(Collected data)
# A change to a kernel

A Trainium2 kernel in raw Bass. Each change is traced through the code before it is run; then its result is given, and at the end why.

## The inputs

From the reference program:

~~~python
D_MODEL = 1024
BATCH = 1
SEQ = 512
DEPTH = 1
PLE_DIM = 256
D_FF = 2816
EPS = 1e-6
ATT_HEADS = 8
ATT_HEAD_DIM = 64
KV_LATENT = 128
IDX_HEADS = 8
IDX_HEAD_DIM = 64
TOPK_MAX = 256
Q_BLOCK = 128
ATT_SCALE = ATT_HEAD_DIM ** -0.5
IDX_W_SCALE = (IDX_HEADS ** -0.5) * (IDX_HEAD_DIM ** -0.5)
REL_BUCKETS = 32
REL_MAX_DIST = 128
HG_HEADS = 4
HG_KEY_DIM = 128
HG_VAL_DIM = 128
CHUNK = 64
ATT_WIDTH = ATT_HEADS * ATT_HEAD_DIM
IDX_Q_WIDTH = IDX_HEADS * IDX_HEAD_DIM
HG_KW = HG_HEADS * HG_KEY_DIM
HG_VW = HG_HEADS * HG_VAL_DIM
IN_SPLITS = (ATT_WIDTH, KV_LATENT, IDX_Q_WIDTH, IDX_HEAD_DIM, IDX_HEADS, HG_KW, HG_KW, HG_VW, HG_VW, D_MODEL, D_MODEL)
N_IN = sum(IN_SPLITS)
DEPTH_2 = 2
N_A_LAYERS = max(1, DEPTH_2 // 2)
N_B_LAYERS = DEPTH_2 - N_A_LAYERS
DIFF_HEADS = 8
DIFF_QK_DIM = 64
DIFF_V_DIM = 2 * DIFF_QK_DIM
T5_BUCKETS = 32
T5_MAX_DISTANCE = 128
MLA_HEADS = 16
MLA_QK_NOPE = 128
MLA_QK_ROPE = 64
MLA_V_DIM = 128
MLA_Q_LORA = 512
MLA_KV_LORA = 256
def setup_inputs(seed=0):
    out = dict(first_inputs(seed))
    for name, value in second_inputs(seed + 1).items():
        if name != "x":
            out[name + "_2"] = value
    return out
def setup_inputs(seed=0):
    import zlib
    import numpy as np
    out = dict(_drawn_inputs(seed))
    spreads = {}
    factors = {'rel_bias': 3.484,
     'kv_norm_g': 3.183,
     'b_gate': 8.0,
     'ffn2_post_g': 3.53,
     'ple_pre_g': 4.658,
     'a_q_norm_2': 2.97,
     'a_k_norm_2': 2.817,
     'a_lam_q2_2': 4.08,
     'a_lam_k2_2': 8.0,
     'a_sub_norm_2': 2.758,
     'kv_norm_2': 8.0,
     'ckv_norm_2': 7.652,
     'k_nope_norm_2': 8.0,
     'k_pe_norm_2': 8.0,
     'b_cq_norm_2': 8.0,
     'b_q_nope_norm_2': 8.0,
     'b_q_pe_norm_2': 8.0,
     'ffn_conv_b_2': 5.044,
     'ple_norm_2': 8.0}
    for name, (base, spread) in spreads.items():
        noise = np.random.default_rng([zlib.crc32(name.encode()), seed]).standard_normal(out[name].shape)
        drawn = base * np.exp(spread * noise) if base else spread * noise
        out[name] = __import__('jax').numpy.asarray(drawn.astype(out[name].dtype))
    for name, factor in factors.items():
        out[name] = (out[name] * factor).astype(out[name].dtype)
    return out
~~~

**Task objective:** Every word of every entry must be returned as it appears.

**Response box:**
# A change to a kernel

A Trainium2 kernel in raw Bass. Each change is traced through the code before it is run; then its result is given, and at the end why.

## The inputs

From the reference program:

~~~python
D_MODEL = 1024
BATCH = 1
SEQ = 512
DEPTH = 1
PLE_DIM = 256
D_FF = 2816
EPS = 1e-6
ATT_HEADS = 8
ATT_HEAD_DIM = 64
KV_LATENT = 128
IDX_HEADS = 8
IDX_HEAD_DIM = 64
TOPK_MAX = 256
Q_BLOCK = 128
ATT_SCALE = ATT_HEAD_DIM ** -0.5
IDX_W_SCALE = (IDX_HEADS ** -0.5) * (IDX_HEAD_DIM ** -0.5)
REL_BUCKETS = 32
REL_MAX_DIST = 128
HG_HEADS = 4
HG_KEY_DIM = 128
HG_VAL_DIM = 128
CHUNK = 64
ATT_WIDTH = ATT_HEADS * ATT_HEAD_DIM
IDX_Q_WIDTH = IDX_HEADS * IDX_HEAD_DIM
HG_KW = HG_HEADS * HG_KEY_DIM
HG_VW = HG_HEADS * HG_VAL_DIM
IN_SPLITS = (ATT_WIDTH, KV_LATENT, IDX_Q_WIDTH, IDX_HEAD_DIM, IDX_HEADS, HG_KW, HG_KW, HG_VW, HG_VW, D_MODEL, D_MODEL)
N_IN = sum(IN_SPLITS)
DEPTH_2 = 2
N_A_LAYERS = max(1, DEPTH_2 // 2)
N_B_LAYERS = DEPTH_2 - N_A_LAYERS
DIFF_HEADS = 8
DIFF_QK_DIM = 64
DIFF_V_DIM = 2 * DIFF_QK_DIM
T5_BUCKETS = 32
T5_MAX_DISTANCE = 128
MLA_HEADS = 16
MLA_QK_NOPE = 128
MLA_QK_ROPE = 64
MLA_V_DIM = 128
MLA_Q_LORA = 512
MLA_KV_LORA = 256
def setup_inputs(seed=0):
    out = dict(first_inputs(seed))
    for name, value in second_inputs(seed + 1).items():
        if name != "x":
            out[name + "_2"] = value
    return out
def setup_inputs(seed=0):
    import zlib
    import numpy as np
    out = dict(_drawn_inputs(seed))
    spreads = {}
    factors = {'rel_bias': 3.484,
     'kv_norm_g': 3.183,
     'b_gate': 8.0,
     'ffn2_post_g': 3.53,
     'ple_pre_g': 4.658,
     'a_q_norm_2': 2.97,
     'a_k_norm_2': 2.817,
     'a_lam_q2_2': 4.08,
     'a_lam_k2_2': 8.0,
     'a_sub_norm_2': 2.758,
     'kv_norm_2': 8.0,
     'ckv_norm_2': 7.652,
     'k_nope_norm_2': 8.0,
     'k_pe_norm_2': 8.0,
     'b_cq_norm_2': 8.0,
     'b_q_nope_norm_2': 8.0,
     'b_q_pe_norm_2': 8.0,
     'ffn_conv_b_2': 5.044,
     'ple_norm_2': 8.0}
    for name, (base, spread) in spreads.items():
        noise = np.random.default_rng([zlib.crc32(name.encode()), seed]).standard_normal(out[name].shape)
        drawn = base * np.exp(spread * noise) if base else spread * noise
        out[name] = __import__('jax').numpy.asarray(drawn.astype(out[name].dtype))
    for name, factor in factors.items():
        out[name] = (out[name] * factor).astype(out[name].dtype)
    return out
~~~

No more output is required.